* YOUR TASK: Which lines of the listing below contain the word "gather"? Return them.

* MATERIAL TO PROCESS:
● ● ●
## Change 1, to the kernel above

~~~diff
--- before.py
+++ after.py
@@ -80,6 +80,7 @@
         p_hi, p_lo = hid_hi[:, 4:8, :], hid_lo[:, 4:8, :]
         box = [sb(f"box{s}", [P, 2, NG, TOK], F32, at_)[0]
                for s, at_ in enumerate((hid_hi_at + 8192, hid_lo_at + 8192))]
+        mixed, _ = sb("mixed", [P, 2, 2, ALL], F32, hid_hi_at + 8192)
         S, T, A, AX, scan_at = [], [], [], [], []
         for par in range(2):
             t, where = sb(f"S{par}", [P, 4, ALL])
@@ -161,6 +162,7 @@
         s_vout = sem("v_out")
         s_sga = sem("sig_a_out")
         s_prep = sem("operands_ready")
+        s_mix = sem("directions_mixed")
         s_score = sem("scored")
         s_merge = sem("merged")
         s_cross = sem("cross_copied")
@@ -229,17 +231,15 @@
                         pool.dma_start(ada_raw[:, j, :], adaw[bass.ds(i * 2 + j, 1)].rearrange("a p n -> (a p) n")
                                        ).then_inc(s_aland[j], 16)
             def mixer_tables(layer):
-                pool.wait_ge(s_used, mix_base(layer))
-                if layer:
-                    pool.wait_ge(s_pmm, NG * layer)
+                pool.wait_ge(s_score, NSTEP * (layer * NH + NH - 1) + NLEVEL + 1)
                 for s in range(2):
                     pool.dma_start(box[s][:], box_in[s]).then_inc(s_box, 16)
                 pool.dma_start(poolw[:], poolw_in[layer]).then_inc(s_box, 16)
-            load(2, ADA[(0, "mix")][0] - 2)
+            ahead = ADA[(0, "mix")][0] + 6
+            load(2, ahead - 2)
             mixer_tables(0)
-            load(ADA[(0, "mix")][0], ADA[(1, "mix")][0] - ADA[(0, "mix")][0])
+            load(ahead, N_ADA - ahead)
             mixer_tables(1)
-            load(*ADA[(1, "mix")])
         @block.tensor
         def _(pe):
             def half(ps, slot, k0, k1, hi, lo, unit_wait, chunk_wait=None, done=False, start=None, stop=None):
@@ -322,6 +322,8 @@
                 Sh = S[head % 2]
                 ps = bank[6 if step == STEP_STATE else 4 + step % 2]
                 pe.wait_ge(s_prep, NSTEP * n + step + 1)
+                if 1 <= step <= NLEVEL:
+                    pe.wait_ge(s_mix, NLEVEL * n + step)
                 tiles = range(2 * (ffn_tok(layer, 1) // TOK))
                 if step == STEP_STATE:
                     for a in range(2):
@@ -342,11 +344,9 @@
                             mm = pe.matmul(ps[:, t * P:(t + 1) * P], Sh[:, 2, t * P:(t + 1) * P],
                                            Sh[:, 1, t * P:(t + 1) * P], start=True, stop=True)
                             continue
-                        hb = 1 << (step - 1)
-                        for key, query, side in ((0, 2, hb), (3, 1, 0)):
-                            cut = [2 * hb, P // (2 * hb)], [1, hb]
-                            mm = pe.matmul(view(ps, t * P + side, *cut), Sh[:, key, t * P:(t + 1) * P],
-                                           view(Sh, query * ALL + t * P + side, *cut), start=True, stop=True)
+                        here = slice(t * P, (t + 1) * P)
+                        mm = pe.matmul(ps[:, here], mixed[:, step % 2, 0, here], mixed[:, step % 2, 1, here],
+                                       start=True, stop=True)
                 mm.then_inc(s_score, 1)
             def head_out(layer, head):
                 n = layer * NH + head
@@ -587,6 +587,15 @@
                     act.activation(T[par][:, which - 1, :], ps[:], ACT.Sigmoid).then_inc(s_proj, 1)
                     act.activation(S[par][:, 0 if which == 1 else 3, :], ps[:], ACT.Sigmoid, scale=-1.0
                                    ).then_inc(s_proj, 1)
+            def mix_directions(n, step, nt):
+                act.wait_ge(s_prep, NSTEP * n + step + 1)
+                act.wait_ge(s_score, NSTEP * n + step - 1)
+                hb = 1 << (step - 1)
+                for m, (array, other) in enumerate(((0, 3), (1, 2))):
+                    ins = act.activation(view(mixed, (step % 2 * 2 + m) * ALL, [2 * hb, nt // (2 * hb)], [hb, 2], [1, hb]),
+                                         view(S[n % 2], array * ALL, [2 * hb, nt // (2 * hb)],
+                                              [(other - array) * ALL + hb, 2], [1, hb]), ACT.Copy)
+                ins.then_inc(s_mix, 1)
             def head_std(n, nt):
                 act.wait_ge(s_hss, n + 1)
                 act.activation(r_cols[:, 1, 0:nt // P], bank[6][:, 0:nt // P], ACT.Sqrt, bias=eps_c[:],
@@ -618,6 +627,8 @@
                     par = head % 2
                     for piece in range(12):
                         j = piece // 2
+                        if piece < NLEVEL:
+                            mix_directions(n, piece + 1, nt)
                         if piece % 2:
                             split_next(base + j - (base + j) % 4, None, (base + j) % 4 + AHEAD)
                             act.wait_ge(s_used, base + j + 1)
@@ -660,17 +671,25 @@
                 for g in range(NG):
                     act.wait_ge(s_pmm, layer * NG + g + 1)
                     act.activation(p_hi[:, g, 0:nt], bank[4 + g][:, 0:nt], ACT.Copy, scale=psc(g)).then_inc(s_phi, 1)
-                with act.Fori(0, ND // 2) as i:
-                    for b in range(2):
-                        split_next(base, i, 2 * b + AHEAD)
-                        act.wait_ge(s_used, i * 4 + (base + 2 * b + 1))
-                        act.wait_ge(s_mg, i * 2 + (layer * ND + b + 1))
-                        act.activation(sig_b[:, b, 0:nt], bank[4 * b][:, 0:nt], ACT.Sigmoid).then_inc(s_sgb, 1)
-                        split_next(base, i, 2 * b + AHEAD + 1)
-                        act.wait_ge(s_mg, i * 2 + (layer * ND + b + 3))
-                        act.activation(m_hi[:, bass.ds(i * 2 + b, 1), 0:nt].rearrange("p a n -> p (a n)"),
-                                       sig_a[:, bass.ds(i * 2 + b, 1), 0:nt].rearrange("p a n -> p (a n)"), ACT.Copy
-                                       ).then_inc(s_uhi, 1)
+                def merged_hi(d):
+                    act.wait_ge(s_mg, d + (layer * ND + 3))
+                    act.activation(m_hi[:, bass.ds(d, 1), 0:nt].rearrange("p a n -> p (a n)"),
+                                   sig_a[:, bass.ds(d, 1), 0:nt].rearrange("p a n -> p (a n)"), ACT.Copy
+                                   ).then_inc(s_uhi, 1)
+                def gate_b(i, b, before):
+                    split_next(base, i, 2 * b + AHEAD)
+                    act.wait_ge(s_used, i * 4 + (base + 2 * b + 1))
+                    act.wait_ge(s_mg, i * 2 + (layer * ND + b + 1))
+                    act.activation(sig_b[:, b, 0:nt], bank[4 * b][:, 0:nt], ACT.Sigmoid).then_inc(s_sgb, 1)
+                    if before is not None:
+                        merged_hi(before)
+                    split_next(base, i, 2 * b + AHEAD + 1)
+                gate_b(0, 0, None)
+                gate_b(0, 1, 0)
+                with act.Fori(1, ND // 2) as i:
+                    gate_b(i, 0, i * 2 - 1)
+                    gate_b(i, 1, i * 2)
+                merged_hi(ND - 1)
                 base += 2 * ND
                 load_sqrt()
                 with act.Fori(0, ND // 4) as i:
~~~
● ● ●
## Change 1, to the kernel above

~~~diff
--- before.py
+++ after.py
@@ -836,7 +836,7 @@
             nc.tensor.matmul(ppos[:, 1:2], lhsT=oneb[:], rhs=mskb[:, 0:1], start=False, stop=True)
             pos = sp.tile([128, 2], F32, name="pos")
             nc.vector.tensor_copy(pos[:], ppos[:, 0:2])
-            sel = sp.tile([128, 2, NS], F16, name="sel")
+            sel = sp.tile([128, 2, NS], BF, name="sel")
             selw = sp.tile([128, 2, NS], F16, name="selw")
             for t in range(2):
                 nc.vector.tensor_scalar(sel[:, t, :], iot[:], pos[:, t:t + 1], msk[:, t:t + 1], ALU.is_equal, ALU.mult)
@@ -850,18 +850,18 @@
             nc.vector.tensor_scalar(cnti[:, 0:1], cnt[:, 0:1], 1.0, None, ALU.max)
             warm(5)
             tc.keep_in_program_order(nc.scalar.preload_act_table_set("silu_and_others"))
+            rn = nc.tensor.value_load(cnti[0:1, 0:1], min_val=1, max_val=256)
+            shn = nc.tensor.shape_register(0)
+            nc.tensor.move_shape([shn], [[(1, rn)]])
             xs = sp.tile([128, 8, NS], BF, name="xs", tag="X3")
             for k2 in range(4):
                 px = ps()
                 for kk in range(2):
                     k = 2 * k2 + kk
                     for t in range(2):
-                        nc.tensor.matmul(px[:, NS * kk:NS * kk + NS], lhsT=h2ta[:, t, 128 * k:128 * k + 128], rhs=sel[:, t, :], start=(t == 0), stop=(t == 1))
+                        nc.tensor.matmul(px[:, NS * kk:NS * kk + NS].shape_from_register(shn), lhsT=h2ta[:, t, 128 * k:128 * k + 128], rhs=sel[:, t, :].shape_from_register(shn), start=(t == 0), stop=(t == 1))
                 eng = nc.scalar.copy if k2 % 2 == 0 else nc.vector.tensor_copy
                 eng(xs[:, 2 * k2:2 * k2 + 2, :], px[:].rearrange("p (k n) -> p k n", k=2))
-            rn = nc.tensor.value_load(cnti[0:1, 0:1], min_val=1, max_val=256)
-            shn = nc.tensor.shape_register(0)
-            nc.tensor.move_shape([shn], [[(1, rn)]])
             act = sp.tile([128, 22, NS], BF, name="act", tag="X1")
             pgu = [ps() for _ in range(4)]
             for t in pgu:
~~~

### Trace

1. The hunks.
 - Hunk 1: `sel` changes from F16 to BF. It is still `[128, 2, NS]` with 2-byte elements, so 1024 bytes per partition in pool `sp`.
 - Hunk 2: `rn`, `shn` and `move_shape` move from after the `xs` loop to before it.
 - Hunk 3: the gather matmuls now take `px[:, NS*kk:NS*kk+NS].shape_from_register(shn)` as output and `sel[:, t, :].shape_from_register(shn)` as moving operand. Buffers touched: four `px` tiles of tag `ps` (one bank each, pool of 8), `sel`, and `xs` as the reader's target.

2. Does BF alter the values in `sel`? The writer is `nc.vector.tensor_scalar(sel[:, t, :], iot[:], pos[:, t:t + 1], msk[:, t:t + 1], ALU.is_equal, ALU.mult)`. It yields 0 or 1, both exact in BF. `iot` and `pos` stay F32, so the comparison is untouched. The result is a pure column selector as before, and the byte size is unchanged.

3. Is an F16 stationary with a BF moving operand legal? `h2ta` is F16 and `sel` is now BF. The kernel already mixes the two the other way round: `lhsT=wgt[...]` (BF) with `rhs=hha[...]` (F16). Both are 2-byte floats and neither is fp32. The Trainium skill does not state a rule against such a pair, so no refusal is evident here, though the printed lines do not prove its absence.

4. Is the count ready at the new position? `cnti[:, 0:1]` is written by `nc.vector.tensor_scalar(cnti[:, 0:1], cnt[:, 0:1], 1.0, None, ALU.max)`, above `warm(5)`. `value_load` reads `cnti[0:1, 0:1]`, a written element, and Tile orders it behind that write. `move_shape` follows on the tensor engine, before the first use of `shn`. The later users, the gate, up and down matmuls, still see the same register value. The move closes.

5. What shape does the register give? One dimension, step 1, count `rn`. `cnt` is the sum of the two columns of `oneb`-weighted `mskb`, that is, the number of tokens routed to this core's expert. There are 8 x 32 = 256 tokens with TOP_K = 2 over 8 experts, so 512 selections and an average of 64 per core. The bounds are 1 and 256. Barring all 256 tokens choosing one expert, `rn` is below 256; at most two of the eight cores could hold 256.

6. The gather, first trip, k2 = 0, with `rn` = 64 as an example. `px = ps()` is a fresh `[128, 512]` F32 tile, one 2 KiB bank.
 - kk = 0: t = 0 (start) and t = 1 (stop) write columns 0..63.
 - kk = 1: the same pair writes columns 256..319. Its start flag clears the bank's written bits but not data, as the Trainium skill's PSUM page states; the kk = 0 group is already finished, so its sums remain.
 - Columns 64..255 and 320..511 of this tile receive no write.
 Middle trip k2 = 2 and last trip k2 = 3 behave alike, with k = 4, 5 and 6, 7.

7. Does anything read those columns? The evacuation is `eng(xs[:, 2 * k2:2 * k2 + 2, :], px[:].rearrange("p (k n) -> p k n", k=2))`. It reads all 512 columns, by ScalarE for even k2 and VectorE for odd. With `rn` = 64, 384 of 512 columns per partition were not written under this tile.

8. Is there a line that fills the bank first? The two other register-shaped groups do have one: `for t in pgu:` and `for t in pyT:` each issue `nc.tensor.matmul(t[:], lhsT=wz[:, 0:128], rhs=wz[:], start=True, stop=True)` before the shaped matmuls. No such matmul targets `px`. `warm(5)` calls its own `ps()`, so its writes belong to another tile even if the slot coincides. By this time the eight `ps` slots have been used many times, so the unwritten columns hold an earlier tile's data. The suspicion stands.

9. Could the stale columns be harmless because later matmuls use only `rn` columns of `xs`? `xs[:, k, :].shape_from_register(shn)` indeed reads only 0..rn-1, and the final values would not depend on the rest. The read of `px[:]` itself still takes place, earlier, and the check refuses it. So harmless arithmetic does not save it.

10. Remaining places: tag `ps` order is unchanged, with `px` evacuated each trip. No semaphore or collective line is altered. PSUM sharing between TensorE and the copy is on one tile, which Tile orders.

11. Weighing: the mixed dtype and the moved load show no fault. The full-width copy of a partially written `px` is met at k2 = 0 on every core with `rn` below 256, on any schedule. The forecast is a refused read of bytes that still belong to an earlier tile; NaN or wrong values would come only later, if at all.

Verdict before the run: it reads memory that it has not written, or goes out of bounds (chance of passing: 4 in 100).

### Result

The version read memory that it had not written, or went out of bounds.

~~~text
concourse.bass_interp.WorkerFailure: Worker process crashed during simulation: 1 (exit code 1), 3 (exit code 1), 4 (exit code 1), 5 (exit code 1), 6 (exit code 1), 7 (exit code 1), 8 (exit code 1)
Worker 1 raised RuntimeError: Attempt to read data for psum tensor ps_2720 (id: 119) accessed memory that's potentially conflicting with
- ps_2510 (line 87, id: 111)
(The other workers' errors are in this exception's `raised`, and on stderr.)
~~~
● ● ●
* RESPONSE AREA:
 - Hunk 3: the gather matmuls now take `px[:, NS*kk:NS*kk+NS].shape_from_register(shn)` as output and `sel[:, t, :].shape_from_register(shn)` as moving operand. Buffers touched: four `px` tiles of tag `ps` (one bank each, pool of 8), `sel`, and `xs` as the reader's target.
6. The gather, first trip, k2 = 0, with `rn` = 64 as an example. `px = ps()` is a fresh `[128, 512]` F32 tile, one 2 KiB bank.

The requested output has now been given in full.